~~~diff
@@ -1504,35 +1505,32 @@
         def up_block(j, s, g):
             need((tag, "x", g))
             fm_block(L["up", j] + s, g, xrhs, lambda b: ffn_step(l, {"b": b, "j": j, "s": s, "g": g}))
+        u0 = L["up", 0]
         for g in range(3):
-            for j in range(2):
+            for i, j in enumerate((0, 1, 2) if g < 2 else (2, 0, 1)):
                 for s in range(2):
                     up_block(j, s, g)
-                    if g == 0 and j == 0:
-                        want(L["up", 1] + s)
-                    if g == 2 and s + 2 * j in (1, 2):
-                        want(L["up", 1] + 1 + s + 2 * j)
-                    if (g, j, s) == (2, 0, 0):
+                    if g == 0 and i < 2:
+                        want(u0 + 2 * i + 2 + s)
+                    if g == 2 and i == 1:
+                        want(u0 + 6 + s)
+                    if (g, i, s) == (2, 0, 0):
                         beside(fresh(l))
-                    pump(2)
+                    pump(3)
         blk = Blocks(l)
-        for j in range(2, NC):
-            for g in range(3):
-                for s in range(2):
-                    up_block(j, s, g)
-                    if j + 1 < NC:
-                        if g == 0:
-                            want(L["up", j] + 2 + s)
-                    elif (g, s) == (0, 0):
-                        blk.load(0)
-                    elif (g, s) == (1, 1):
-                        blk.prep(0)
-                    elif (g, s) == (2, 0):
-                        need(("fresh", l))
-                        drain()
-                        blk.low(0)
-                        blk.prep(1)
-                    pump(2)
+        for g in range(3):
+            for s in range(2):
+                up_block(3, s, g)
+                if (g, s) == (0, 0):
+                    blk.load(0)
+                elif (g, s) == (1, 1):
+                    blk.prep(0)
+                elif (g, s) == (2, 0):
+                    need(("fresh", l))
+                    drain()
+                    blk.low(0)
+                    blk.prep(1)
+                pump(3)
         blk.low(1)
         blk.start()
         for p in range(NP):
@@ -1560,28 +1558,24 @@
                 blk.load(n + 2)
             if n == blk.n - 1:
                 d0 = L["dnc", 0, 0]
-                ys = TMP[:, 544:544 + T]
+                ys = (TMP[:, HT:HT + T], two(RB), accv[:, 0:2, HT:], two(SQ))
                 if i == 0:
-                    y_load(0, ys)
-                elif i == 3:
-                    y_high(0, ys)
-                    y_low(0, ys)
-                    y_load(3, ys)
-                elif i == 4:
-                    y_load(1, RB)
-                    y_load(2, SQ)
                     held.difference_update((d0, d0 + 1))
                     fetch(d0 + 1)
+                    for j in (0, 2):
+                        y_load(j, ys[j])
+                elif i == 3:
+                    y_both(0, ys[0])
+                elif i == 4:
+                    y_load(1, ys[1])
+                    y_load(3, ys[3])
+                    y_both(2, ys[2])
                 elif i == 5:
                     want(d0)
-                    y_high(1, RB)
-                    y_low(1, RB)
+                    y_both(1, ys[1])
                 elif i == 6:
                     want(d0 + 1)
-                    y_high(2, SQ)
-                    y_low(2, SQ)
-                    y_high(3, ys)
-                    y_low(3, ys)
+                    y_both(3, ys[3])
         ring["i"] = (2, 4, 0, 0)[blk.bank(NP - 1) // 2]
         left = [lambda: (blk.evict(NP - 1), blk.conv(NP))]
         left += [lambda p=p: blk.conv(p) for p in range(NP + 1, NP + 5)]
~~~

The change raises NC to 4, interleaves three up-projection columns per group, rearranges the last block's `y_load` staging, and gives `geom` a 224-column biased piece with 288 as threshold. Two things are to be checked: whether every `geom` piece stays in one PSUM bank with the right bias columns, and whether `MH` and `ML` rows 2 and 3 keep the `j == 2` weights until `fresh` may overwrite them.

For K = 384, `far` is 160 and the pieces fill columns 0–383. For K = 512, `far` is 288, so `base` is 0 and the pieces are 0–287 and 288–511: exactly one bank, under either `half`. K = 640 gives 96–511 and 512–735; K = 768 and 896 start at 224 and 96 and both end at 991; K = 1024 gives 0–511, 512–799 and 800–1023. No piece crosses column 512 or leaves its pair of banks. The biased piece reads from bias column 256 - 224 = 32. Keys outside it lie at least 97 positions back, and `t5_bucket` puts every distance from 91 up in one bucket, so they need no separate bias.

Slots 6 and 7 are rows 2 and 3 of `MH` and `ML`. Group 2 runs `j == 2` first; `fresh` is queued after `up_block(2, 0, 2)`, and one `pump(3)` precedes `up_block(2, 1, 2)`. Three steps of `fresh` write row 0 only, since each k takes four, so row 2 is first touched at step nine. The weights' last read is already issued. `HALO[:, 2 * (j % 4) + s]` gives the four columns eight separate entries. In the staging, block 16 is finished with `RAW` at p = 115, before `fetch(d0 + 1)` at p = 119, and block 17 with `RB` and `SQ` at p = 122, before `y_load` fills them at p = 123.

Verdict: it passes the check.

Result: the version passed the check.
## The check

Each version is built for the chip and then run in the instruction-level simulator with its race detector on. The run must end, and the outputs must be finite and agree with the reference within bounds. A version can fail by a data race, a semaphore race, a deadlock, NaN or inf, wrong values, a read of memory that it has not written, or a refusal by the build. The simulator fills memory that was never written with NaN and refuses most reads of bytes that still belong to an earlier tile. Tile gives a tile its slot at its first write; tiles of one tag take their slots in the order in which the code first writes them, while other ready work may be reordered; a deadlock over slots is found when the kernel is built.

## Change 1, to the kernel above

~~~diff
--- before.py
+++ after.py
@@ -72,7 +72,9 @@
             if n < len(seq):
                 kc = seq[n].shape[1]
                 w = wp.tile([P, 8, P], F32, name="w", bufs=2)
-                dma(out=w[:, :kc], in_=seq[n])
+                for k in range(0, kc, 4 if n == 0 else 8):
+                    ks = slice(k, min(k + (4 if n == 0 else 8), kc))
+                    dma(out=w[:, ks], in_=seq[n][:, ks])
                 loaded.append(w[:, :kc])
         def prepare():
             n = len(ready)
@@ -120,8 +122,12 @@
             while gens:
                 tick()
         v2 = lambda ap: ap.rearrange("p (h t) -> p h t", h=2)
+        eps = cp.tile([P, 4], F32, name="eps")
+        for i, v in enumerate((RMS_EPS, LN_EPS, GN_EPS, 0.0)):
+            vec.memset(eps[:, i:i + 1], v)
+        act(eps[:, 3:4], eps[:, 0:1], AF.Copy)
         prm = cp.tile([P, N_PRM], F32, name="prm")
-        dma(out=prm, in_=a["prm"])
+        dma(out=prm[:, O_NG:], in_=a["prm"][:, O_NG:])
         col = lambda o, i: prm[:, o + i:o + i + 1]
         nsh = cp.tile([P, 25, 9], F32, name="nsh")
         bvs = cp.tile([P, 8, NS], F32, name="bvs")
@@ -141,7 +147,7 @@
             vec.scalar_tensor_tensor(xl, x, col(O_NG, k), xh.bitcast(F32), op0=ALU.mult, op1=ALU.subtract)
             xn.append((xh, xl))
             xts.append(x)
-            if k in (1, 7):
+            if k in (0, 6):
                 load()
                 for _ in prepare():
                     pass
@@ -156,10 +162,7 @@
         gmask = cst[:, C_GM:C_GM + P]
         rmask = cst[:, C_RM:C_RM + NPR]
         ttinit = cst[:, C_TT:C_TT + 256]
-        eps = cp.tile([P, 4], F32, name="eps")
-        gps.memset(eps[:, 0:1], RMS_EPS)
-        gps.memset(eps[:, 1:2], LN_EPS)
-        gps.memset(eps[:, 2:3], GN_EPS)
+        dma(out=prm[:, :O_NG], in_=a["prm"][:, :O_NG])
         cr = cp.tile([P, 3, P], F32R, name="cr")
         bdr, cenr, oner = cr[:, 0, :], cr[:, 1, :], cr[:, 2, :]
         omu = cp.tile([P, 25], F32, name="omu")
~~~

◆ **Problem to solve**
Check each line of the data above for the string "staging", and copy the ones that have it.

◆ **Exercise answer**
The change raises NC to 4, interleaves three up-projection columns per group, rearranges the last block's `y_load` staging, and gives `geom` a 224-column biased piece with 288 as threshold. Two things are to be checked: whether every `geom` piece stays in one PSUM bank with the right bias columns, and whether `MH` and `ML` rows 2 and 3 keep the `j == 2` weights until `fresh` may overwrite them.
Slots 6 and 7 are rows 2 and 3 of `MH` and `ML`. Group 2 runs `j == 2` first; `fresh` is queued after `up_block(2, 0, 2)`, and one `pump(3)` precedes `up_block(2, 1, 2)`. Three steps of `fresh` write row 0 only, since each k takes four, so row 2 is first touched at step nine. The weights' last read is already issued. `HALO[:, 2 * (j % 4) + s]` gives the four columns eight separate entries. In the staging, block 16 is finished with `RAW` at p = 115, before `fetch(d0 + 1)` at p = 119, and block 17 with `RB` and `SQ` at p = 122, before `y_load` fills them at p = 123.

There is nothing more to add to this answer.